- [Supplied entries]
╔══

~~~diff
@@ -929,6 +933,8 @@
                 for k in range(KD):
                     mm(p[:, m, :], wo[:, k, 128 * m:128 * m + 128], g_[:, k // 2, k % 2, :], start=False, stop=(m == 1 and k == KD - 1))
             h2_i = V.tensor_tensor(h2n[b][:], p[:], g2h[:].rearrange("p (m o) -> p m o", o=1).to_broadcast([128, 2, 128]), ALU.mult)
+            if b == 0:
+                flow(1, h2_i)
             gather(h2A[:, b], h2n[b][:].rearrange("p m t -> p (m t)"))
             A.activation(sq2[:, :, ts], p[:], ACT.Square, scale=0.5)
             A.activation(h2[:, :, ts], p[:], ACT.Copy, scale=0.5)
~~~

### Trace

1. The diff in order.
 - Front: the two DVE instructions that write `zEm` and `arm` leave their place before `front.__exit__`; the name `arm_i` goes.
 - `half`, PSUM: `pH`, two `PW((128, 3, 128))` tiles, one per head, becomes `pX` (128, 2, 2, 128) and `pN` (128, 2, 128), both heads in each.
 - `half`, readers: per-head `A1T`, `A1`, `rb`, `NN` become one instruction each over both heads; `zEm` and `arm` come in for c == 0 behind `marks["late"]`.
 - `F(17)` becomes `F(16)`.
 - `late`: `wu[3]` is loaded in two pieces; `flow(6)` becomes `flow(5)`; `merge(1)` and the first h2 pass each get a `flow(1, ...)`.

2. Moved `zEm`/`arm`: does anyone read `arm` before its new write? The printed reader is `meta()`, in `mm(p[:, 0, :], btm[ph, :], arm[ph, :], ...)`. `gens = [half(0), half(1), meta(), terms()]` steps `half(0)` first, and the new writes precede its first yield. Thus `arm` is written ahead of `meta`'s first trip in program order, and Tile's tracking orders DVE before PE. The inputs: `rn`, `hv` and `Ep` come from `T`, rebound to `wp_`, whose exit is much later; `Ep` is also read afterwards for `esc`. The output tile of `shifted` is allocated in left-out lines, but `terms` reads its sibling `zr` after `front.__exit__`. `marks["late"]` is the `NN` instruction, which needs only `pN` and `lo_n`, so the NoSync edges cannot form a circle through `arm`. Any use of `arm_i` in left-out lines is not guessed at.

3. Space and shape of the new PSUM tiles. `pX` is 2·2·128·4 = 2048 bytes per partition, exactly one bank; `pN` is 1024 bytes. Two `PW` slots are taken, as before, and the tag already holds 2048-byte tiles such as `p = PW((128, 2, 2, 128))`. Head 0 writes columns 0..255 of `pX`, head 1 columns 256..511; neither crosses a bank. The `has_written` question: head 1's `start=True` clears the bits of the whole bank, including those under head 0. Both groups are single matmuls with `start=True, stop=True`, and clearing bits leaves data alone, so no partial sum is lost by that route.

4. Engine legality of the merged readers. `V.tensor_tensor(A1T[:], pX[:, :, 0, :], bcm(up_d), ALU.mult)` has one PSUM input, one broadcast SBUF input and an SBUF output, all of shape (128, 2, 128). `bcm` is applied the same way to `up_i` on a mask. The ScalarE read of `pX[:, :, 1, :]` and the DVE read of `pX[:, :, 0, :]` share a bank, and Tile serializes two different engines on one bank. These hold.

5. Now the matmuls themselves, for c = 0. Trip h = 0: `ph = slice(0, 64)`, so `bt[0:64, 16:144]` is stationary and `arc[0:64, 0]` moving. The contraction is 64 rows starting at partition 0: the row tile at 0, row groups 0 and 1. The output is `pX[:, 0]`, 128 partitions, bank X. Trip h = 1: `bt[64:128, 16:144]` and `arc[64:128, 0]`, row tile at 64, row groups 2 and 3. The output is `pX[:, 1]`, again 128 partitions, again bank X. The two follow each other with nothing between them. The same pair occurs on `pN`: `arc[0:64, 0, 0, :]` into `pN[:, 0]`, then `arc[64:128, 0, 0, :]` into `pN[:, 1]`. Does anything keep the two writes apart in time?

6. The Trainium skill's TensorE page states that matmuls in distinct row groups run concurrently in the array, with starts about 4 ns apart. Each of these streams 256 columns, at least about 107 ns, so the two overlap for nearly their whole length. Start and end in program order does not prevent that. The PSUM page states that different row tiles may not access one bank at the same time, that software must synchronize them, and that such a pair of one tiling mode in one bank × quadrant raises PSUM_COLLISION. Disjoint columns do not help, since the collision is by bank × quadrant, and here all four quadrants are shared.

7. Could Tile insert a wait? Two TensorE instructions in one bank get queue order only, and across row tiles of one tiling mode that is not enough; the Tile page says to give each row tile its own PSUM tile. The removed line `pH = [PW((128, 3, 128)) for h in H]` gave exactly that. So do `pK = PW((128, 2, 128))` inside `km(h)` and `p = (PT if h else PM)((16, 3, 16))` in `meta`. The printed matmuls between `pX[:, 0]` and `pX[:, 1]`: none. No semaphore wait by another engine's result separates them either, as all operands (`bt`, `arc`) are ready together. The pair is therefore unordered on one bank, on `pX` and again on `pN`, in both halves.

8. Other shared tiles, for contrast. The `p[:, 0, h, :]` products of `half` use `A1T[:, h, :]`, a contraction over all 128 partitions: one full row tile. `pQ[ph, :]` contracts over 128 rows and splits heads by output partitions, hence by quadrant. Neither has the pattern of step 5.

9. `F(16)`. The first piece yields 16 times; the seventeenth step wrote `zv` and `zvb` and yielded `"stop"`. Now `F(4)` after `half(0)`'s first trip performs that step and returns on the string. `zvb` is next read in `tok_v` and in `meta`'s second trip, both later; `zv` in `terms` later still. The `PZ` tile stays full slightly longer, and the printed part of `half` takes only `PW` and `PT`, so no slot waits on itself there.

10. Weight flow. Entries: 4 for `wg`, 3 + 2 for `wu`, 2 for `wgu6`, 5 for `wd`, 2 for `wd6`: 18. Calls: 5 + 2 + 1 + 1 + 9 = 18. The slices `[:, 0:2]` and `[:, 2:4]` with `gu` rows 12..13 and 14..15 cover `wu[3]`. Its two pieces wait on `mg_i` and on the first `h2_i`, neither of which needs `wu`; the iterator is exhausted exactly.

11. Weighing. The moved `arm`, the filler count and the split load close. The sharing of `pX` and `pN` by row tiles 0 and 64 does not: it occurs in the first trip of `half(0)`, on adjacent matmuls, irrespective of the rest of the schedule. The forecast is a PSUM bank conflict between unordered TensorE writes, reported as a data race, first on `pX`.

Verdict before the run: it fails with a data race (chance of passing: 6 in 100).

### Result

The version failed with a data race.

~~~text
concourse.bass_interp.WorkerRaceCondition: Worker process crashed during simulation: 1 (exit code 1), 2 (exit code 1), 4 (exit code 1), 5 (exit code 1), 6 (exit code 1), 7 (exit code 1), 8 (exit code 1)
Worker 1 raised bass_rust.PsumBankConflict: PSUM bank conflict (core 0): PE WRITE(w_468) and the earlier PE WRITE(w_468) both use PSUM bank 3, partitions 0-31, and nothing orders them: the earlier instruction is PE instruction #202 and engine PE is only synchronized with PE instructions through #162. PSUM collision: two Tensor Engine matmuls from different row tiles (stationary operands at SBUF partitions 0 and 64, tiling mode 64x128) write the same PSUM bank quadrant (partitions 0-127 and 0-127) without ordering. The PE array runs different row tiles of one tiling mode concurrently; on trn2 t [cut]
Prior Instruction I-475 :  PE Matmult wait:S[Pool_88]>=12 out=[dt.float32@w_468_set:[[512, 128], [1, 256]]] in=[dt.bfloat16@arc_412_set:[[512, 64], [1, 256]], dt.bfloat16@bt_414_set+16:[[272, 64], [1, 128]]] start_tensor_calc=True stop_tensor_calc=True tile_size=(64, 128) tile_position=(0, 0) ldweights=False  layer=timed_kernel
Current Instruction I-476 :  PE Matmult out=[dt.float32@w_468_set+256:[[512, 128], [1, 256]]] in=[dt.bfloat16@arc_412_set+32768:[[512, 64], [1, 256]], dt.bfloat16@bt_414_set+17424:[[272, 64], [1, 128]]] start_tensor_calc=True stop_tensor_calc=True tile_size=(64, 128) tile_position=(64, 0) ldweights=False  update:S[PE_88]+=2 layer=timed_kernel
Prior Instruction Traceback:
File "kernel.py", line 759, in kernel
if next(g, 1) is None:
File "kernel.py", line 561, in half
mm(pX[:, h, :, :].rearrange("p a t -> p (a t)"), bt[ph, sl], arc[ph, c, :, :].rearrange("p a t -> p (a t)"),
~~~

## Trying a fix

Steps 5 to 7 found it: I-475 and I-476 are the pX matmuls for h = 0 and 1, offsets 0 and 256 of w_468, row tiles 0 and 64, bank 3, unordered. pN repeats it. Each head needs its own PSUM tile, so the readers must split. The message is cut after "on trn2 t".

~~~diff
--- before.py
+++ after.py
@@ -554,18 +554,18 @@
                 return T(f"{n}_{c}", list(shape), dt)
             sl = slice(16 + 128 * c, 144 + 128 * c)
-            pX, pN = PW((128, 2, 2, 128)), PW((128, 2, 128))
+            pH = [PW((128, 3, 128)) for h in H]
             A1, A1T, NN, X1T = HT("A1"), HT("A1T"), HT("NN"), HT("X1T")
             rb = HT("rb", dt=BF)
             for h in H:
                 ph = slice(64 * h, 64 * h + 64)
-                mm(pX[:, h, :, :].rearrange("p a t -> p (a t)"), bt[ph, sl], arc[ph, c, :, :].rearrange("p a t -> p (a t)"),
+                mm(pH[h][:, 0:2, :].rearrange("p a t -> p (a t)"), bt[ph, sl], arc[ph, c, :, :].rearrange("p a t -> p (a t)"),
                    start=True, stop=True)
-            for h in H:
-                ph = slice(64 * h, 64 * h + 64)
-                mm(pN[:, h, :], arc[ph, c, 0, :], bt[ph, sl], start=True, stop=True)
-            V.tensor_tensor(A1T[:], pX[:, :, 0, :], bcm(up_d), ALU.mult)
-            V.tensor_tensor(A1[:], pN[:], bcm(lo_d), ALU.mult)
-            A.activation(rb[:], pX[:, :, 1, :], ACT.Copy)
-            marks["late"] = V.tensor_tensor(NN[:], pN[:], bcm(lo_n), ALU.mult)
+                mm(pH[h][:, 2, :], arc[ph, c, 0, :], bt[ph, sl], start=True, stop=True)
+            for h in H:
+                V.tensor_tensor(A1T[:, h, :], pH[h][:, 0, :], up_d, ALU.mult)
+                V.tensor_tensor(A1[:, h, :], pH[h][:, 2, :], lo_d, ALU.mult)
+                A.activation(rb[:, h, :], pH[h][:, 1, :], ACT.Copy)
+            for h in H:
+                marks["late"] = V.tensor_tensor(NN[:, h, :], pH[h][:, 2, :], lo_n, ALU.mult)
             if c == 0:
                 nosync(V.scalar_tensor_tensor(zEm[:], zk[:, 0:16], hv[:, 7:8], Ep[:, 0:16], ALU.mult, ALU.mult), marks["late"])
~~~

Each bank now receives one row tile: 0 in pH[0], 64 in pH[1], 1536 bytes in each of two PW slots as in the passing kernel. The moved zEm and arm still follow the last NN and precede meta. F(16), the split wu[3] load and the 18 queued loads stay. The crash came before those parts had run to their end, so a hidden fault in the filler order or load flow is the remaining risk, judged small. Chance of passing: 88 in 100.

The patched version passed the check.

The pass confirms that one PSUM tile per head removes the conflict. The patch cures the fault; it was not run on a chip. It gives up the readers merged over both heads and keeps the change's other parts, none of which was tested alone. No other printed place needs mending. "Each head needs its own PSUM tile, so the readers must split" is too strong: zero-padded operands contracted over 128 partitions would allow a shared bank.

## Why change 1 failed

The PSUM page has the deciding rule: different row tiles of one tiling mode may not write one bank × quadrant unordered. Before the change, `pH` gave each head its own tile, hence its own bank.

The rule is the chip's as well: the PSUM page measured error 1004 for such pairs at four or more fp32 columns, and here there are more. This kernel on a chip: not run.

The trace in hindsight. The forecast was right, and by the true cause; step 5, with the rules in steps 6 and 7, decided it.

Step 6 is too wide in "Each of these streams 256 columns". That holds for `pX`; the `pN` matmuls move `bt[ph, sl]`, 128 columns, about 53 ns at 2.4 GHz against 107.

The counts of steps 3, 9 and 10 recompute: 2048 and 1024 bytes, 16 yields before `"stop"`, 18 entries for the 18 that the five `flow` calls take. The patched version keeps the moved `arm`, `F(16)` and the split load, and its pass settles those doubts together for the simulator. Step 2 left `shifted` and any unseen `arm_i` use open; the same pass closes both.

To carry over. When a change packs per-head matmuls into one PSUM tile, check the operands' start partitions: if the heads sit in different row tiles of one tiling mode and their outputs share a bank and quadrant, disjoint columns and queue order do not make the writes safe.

╚══

- [Task description]
In the listing above, locate the line containing "is loaded in" and the line containing "not guessed at.", then transcribe both and every line between them verbatim.

- [Solution to the exercise]
 - `late`: `wu[3]` is loaded in two pieces; `flow(6)` becomes `flow(5)`; `merge(1)` and the first h2 pass each get a `flow(1, ...)`.

2. Moved `zEm`/`arm`: does anyone read `arm` before its new write? The printed reader is `meta()`, in `mm(p[:, 0, :], btm[ph, :], arm[ph, :], ...)`. `gens = [half(0), half(1), meta(), terms()]` steps `half(0)` first, and the new writes precede its first yield. Thus `arm` is written ahead of `meta`'s first trip in program order, and Tile's tracking orders DVE before PE. The inputs: `rn`, `hv` and `Ep` come from `T`, rebound to `wp_`, whose exit is much later; `Ep` is also read afterwards for `esc`. The output tile of `shifted` is allocated in left-out lines, but `terms` reads its sibling `zr` after `front.__exit__`. `marks["late"]` is the `NN` instruction, which needs only `pN` and `lo_n`, so the NoSync edges cannot form a circle through `arm`. Any use of `arm_i` in left-out lines is not guessed at.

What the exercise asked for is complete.